• **BRIEF**
Produce an exact copy of the data below.

Source records:

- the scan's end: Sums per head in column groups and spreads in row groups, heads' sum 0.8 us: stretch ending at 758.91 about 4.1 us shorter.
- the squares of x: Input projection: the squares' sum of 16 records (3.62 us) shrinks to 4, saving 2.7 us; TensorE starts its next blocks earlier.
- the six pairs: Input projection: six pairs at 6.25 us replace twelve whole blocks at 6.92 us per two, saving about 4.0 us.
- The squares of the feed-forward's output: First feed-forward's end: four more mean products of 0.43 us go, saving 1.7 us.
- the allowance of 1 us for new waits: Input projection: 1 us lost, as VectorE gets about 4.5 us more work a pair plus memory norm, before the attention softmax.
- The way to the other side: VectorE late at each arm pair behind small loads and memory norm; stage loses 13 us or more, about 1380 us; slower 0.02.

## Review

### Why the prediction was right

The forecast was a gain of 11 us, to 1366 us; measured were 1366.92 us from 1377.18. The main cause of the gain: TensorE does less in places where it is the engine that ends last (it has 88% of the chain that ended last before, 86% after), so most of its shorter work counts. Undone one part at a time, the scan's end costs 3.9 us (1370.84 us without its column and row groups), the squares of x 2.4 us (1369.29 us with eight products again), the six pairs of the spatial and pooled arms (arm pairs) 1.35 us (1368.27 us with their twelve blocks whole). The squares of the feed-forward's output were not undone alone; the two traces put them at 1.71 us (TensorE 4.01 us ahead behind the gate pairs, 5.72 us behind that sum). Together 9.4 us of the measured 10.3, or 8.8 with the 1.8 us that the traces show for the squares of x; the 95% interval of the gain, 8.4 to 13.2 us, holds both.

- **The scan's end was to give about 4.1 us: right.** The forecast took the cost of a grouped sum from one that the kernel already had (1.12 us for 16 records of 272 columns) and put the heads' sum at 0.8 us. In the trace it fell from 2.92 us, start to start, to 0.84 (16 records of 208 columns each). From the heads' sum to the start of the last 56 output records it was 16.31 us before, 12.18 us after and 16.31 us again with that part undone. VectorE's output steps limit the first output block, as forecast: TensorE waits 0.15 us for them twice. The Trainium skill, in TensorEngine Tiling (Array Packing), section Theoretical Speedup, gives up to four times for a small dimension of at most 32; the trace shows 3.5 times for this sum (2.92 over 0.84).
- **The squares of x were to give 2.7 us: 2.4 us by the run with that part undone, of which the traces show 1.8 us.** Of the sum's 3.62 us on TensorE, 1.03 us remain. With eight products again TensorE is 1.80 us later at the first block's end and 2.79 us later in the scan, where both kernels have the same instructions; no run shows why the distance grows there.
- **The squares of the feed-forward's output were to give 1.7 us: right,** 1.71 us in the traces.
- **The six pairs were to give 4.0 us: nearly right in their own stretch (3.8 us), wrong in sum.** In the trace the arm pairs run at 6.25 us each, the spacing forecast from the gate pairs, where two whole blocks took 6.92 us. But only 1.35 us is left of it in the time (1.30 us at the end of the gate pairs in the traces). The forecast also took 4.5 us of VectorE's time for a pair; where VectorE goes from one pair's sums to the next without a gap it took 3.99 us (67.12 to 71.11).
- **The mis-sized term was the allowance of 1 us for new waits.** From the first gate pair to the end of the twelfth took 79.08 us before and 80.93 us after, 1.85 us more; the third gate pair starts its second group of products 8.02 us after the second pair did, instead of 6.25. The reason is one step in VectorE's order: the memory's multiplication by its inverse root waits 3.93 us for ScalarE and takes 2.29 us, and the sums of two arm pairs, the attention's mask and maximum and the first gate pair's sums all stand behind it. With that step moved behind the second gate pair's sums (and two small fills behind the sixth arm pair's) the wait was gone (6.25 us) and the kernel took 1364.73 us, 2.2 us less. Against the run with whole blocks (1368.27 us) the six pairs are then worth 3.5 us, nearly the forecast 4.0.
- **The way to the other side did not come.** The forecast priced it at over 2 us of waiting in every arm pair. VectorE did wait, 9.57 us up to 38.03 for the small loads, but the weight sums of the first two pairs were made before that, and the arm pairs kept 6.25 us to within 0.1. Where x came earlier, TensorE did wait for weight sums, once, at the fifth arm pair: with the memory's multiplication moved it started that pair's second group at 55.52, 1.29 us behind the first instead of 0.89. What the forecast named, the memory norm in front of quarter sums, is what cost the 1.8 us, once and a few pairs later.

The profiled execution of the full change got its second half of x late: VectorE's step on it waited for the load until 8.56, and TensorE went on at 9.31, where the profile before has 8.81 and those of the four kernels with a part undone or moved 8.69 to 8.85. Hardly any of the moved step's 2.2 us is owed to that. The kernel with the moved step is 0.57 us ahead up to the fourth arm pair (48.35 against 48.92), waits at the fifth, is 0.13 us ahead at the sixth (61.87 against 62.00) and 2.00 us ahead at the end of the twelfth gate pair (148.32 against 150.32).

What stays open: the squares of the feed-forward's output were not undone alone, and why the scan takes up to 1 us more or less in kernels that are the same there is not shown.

• **EXPECTED OUTPUT**
- the scan's end: Sums per head in column groups and spreads in row groups, heads' sum 0.8 us: stretch ending at 758.91 about 4.1 us shorter.
- the squares of x: Input projection: the squares' sum of 16 records (3.62 us) shrinks to 4, saving 2.7 us; TensorE starts its next blocks earlier.
- the six pairs: Input projection: six pairs at 6.25 us replace twelve whole blocks at 6.92 us per two, saving about 4.0 us.
- The squares of the feed-forward's output: First feed-forward's end: four more mean products of 0.43 us go, saving 1.7 us.
- the allowance of 1 us for new waits: Input projection: 1 us lost, as VectorE gets about 4.5 us more work a pair plus memory norm, before the attention softmax.
- The way to the other side: VectorE late at each arm pair behind small loads and memory norm; stage loses 13 us or more, about 1380 us; slower 0.02.

## Review

### Why the prediction was right

The forecast was a gain of 11 us, to 1366 us; measured were 1366.92 us from 1377.18. The main cause of the gain: TensorE does less in places where it is the engine that ends last (it has 88% of the chain that ended last before, 86% after), so most of its shorter work counts. Undone one part at a time, the scan's end costs 3.9 us (1370.84 us without its column and row groups), the squares of x 2.4 us (1369.29 us with eight products again), the six pairs of the spatial and pooled arms (arm pairs) 1.35 us (1368.27 us with their twelve blocks whole). The squares of the feed-forward's output were not undone alone; the two traces put them at 1.71 us (TensorE 4.01 us ahead behind the gate pairs, 5.72 us behind that sum). Together 9.4 us of the measured 10.3, or 8.8 with the 1.8 us that the traces show for the squares of x; the 95% interval of the gain, 8.4 to 13.2 us, holds both.

- **The scan's end was to give about 4.1 us: right.** The forecast took the cost of a grouped sum from one that the kernel already had (1.12 us for 16 records of 272 columns) and put the heads' sum at 0.8 us. In the trace it fell from 2.92 us, start to start, to 0.84 (16 records of 208 columns each). From the heads' sum to the start of the last 56 output records it was 16.31 us before, 12.18 us after and 16.31 us again with that part undone. VectorE's output steps limit the first output block, as forecast: TensorE waits 0.15 us for them twice. The Trainium skill, in TensorEngine Tiling (Array Packing), section Theoretical Speedup, gives up to four times for a small dimension of at most 32; the trace shows 3.5 times for this sum (2.92 over 0.84).
- **The squares of x were to give 2.7 us: 2.4 us by the run with that part undone, of which the traces show 1.8 us.** Of the sum's 3.62 us on TensorE, 1.03 us remain. With eight products again TensorE is 1.80 us later at the first block's end and 2.79 us later in the scan, where both kernels have the same instructions; no run shows why the distance grows there.
- **The squares of the feed-forward's output were to give 1.7 us: right,** 1.71 us in the traces.
- **The six pairs were to give 4.0 us: nearly right in their own stretch (3.8 us), wrong in sum.** In the trace the arm pairs run at 6.25 us each, the spacing forecast from the gate pairs, where two whole blocks took 6.92 us. But only 1.35 us is left of it in the time (1.30 us at the end of the gate pairs in the traces). The forecast also took 4.5 us of VectorE's time for a pair; where VectorE goes from one pair's sums to the next without a gap it took 3.99 us (67.12 to 71.11).
- **The mis-sized term was the allowance of 1 us for new waits.** From the first gate pair to the end of the twelfth took 79.08 us before and 80.93 us after, 1.85 us more; the third gate pair starts its second group of products 8.02 us after the second pair did, instead of 6.25. The reason is one step in VectorE's order: the memory's multiplication by its inverse root waits 3.93 us for ScalarE and takes 2.29 us, and the sums of two arm pairs, the attention's mask and maximum and the first gate pair's sums all stand behind it. With that step moved behind the second gate pair's sums (and two small fills behind the sixth arm pair's) the wait was gone (6.25 us) and the kernel took 1364.73 us, 2.2 us less. Against the run with whole blocks (1368.27 us) the six pairs are then worth 3.5 us, nearly the forecast 4.0.
- **The way to the other side did not come.** The forecast priced it at over 2 us of waiting in every arm pair. VectorE did wait, 9.57 us up to 38.03 for the small loads, but the weight sums of the first two pairs were made before that, and the arm pairs kept 6.25 us to within 0.1. Where x came earlier, TensorE did wait for weight sums, once, at the fifth arm pair: with the memory's multiplication moved it started that pair's second group at 55.52, 1.29 us behind the first instead of 0.89. What the forecast named, the memory norm in front of quarter sums, is what cost the 1.8 us, once and a few pairs later.

The profiled execution of the full change got its second half of x late: VectorE's step on it waited for the load until 8.56, and TensorE went on at 9.31, where the profile before has 8.81 and those of the four kernels with a part undone or moved 8.69 to 8.85. Hardly any of the moved step's 2.2 us is owed to that. The kernel with the moved step is 0.57 us ahead up to the fourth arm pair (48.35 against 48.92), waits at the fifth, is 0.13 us ahead at the sixth (61.87 against 62.00) and 2.00 us ahead at the end of the twelfth gate pair (148.32 against 150.32).

What stays open: the squares of the feed-forward's output were not undone alone, and why the scan takes up to 1 us more or less in kernels that are the same there is not shown.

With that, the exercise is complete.